=== Task prompt ===
What you return should match the data exactly, from the first line to the last.

++++ Information ++++

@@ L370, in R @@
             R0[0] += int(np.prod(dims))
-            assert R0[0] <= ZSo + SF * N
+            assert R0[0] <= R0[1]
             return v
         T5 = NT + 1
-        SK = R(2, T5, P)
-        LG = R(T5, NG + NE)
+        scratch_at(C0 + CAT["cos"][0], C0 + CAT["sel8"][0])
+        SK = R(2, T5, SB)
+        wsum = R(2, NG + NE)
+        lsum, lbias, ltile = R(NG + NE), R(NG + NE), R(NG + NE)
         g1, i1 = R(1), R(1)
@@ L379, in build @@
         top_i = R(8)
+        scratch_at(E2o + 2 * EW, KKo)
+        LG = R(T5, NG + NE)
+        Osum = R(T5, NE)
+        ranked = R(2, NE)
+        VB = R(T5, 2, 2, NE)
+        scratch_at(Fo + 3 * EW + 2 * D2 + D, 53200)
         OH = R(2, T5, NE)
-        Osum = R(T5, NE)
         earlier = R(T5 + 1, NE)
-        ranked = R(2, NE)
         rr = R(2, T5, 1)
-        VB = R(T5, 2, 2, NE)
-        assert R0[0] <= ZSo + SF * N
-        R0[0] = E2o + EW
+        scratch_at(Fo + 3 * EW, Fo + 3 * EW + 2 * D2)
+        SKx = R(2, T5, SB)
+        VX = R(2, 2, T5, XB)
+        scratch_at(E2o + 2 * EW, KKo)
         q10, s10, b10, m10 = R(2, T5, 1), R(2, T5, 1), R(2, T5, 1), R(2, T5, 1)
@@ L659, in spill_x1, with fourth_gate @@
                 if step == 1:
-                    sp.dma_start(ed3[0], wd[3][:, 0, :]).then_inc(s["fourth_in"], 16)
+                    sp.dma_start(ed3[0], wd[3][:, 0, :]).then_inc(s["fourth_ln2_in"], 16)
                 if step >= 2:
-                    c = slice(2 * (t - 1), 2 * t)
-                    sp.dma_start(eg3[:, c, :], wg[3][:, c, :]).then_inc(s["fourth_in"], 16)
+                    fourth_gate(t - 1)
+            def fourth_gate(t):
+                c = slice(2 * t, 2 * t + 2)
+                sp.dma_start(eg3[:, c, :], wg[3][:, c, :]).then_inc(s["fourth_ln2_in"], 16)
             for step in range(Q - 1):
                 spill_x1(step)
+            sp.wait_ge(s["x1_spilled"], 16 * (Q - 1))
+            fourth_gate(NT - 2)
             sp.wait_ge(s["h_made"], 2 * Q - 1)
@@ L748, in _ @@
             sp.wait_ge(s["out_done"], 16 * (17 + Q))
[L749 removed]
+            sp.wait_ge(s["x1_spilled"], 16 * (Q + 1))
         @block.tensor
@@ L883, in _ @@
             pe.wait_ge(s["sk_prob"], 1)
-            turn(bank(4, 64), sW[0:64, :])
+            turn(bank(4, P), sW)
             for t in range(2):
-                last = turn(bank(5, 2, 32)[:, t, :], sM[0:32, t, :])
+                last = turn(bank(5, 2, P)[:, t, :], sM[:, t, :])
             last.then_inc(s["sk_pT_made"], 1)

++++

=== Task solution ===
@@ L370, in R @@
             R0[0] += int(np.prod(dims))
-            assert R0[0] <= ZSo + SF * N
+            assert R0[0] <= R0[1]
             return v
         T5 = NT + 1
-        SK = R(2, T5, P)
-        LG = R(T5, NG + NE)
+        scratch_at(C0 + CAT["cos"][0], C0 + CAT["sel8"][0])
+        SK = R(2, T5, SB)
+        wsum = R(2, NG + NE)
+        lsum, lbias, ltile = R(NG + NE), R(NG + NE), R(NG + NE)
         g1, i1 = R(1), R(1)
@@ L379, in build @@
         top_i = R(8)
+        scratch_at(E2o + 2 * EW, KKo)
+        LG = R(T5, NG + NE)
+        Osum = R(T5, NE)
+        ranked = R(2, NE)
+        VB = R(T5, 2, 2, NE)
+        scratch_at(Fo + 3 * EW + 2 * D2 + D, 53200)
         OH = R(2, T5, NE)
-        Osum = R(T5, NE)
         earlier = R(T5 + 1, NE)
-        ranked = R(2, NE)
         rr = R(2, T5, 1)
-        VB = R(T5, 2, 2, NE)
-        assert R0[0] <= ZSo + SF * N
-        R0[0] = E2o + EW
+        scratch_at(Fo + 3 * EW, Fo + 3 * EW + 2 * D2)
+        SKx = R(2, T5, SB)
+        VX = R(2, 2, T5, XB)
+        scratch_at(E2o + 2 * EW, KKo)
         q10, s10, b10, m10 = R(2, T5, 1), R(2, T5, 1), R(2, T5, 1), R(2, T5, 1)
@@ L659, in spill_x1, with fourth_gate @@
                 if step == 1:
-                    sp.dma_start(ed3[0], wd[3][:, 0, :]).then_inc(s["fourth_in"], 16)
+                    sp.dma_start(ed3[0], wd[3][:, 0, :]).then_inc(s["fourth_ln2_in"], 16)
                 if step >= 2:
-                    c = slice(2 * (t - 1), 2 * t)
-                    sp.dma_start(eg3[:, c, :], wg[3][:, c, :]).then_inc(s["fourth_in"], 16)
+                    fourth_gate(t - 1)
+            def fourth_gate(t):
+                c = slice(2 * t, 2 * t + 2)
+                sp.dma_start(eg3[:, c, :], wg[3][:, c, :]).then_inc(s["fourth_ln2_in"], 16)
             for step in range(Q - 1):
                 spill_x1(step)
+            sp.wait_ge(s["x1_spilled"], 16 * (Q - 1))
+            fourth_gate(NT - 2)
             sp.wait_ge(s["h_made"], 2 * Q - 1)
@@ L748, in _ @@
             sp.wait_ge(s["out_done"], 16 * (17 + Q))
[L749 removed]
+            sp.wait_ge(s["x1_spilled"], 16 * (Q + 1))
         @block.tensor
@@ L883, in _ @@
             pe.wait_ge(s["sk_prob"], 1)
-            turn(bank(4, 64), sW[0:64, :])
+            turn(bank(4, P), sW)
             for t in range(2):
-                last = turn(bank(5, 2, 32)[:, t, :], sM[0:32, t, :])
+                last = turn(bank(5, 2, P)[:, t, :], sM[:, t, :])
             last.then_inc(s["sk_pT_made"], 1)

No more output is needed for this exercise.